Exercise aim: From the entries below, retype only the lines from the one with "Verdict before the" through the one with "PsumBankConflict: PSUM bank", exactly as written.

Exercise data:
- - -

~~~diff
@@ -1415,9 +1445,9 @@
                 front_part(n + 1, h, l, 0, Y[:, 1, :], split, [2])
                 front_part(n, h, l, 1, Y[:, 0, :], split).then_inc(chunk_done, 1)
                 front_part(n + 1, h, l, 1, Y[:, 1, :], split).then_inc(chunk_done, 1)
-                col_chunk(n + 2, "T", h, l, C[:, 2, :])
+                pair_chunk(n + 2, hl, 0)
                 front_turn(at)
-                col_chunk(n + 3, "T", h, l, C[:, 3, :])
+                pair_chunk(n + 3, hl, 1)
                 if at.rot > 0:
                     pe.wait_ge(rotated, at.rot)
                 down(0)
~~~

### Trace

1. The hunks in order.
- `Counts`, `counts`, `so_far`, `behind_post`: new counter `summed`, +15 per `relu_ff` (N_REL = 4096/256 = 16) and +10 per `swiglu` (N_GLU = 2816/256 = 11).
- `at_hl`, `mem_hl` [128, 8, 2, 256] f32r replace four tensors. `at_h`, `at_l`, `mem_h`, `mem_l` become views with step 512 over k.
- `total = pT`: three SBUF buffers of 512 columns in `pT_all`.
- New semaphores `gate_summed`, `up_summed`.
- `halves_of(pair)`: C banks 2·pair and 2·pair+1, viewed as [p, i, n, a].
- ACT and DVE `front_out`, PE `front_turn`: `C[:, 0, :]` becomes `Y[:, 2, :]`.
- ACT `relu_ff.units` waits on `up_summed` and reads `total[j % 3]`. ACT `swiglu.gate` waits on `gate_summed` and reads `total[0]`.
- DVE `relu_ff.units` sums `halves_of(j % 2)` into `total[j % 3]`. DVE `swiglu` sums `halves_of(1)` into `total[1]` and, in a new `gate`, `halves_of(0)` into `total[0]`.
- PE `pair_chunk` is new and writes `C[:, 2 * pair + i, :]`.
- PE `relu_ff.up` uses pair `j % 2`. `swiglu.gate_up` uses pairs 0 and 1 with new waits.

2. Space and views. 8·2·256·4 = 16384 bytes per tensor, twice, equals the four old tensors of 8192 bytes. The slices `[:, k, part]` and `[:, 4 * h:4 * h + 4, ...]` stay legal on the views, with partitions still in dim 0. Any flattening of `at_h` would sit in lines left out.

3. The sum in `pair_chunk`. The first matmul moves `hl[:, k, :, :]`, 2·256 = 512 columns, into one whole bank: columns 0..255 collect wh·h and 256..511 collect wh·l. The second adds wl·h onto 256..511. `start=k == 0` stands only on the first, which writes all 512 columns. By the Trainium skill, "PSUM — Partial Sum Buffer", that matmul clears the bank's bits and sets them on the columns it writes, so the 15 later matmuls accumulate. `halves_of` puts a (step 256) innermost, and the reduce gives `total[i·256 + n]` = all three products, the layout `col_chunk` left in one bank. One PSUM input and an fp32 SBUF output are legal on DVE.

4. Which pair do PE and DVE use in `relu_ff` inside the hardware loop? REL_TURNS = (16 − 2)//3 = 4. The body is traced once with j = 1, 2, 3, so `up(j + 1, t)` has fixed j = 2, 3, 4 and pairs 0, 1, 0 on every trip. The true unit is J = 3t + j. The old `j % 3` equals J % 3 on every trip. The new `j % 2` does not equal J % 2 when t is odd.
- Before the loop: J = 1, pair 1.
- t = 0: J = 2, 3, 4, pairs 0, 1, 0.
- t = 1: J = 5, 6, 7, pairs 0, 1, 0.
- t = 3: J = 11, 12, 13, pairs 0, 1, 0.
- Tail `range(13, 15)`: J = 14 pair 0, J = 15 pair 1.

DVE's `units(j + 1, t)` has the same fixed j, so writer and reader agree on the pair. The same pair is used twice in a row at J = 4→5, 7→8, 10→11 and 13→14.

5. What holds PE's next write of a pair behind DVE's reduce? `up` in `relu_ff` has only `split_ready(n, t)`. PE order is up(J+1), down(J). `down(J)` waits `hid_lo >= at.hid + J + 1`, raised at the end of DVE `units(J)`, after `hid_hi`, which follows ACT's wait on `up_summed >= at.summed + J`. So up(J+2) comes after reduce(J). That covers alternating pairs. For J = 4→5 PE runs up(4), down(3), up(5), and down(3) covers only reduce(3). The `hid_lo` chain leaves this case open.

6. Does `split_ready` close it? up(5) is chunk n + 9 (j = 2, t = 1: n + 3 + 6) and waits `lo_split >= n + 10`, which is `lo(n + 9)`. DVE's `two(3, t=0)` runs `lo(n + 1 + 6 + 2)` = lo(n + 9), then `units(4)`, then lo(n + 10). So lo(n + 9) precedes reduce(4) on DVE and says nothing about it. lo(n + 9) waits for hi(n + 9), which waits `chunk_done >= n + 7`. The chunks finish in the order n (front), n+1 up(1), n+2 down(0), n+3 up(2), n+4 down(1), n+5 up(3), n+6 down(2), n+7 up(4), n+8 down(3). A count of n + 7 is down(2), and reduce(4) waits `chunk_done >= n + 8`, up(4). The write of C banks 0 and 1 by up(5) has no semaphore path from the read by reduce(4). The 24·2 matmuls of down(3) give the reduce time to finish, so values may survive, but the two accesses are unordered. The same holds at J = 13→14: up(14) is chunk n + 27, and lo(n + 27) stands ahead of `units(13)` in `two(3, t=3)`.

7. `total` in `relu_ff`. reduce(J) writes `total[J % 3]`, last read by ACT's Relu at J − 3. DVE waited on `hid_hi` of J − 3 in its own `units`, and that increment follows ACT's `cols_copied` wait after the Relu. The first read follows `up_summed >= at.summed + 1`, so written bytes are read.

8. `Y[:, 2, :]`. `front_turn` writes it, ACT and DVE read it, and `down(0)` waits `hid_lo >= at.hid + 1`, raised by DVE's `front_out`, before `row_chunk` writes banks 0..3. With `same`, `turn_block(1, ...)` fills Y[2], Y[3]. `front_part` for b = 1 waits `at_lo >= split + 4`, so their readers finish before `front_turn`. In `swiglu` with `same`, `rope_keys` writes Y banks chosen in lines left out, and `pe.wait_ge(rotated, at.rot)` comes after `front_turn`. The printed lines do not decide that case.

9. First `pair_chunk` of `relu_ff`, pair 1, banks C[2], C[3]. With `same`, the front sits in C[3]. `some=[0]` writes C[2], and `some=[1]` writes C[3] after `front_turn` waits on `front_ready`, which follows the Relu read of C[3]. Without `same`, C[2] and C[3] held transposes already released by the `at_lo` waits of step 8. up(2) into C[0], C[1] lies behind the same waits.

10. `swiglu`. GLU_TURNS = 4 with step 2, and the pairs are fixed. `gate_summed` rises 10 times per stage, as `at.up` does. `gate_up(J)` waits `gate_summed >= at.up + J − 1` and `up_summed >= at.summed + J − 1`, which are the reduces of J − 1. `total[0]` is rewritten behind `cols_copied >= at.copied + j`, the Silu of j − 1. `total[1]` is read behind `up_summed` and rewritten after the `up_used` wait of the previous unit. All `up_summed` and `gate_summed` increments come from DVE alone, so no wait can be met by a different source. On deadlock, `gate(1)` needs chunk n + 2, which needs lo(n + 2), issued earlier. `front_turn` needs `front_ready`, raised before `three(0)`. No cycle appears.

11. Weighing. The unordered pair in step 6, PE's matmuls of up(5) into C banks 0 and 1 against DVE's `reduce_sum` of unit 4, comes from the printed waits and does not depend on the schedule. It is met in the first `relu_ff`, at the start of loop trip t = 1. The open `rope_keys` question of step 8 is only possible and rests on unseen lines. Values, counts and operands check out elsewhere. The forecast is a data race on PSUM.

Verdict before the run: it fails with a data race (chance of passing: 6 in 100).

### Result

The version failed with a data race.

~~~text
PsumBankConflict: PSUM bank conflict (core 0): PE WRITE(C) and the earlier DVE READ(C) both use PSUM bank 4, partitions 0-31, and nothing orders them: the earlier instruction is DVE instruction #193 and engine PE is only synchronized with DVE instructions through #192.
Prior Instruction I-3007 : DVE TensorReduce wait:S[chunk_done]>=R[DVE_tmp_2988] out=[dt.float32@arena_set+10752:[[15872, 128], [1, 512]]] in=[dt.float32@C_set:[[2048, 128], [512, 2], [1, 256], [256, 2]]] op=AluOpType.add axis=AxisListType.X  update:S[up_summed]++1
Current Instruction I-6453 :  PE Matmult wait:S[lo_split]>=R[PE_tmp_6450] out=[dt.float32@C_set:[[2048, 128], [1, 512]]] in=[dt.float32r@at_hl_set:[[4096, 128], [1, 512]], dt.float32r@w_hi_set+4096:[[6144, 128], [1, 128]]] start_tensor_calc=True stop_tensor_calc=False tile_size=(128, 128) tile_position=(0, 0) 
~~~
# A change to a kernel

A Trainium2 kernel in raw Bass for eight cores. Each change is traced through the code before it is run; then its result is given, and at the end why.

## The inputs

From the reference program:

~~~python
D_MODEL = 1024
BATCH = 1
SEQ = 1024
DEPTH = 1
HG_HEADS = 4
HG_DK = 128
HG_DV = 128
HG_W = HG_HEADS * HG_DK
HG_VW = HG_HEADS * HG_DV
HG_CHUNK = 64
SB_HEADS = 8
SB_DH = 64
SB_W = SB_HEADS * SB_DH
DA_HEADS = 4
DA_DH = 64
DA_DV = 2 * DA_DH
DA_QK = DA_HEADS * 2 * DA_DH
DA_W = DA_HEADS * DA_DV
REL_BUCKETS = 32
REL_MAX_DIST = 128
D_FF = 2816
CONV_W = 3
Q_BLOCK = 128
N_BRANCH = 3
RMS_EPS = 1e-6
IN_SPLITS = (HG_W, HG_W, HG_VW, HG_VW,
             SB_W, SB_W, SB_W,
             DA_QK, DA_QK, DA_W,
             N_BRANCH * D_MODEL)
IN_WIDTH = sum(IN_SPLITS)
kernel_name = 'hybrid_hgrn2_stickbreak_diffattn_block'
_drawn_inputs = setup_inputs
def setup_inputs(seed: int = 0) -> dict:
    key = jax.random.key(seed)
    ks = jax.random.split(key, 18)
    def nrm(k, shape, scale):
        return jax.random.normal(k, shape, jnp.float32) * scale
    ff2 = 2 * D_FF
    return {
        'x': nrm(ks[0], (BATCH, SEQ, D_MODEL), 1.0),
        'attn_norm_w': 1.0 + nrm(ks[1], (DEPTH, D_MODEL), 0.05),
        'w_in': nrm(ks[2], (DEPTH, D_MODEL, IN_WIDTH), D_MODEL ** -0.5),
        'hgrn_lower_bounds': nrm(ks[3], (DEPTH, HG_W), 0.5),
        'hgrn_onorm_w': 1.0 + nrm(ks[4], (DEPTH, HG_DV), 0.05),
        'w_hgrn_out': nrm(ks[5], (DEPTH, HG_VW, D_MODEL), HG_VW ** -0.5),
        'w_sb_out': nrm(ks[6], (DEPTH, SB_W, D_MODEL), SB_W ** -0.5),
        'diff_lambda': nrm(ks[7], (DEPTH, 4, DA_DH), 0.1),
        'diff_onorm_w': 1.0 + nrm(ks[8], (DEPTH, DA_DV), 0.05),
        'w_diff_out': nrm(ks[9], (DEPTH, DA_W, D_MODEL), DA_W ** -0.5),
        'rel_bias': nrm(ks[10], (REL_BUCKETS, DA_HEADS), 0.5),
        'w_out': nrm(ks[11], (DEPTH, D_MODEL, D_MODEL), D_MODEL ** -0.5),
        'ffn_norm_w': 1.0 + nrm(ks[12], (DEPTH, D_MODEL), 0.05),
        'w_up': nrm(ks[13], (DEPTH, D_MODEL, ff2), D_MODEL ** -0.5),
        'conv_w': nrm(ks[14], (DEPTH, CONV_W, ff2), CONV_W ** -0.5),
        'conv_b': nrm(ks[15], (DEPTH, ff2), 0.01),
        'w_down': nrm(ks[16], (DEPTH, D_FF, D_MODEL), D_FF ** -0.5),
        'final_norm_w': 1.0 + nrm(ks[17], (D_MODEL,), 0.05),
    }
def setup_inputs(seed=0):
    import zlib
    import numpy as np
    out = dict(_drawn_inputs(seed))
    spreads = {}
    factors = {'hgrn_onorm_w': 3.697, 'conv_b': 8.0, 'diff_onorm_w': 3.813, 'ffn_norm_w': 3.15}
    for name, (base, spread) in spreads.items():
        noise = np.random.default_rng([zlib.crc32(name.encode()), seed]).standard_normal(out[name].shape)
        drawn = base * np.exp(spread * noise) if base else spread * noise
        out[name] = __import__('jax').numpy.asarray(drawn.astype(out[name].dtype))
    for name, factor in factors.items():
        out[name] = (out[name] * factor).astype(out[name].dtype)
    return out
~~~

- - -

Finished exercise:
Verdict before the run: it fails with a data race (chance of passing: 6 in 100).

### Result

The version failed with a data race.

~~~text
PsumBankConflict: PSUM bank conflict (core 0): PE WRITE(C) and the earlier DVE READ(C) both use PSUM bank 4, partitions 0-31, and nothing orders them: the earlier instruction is DVE instruction #193 and engine PE is only synchronized with DVE instructions through #192.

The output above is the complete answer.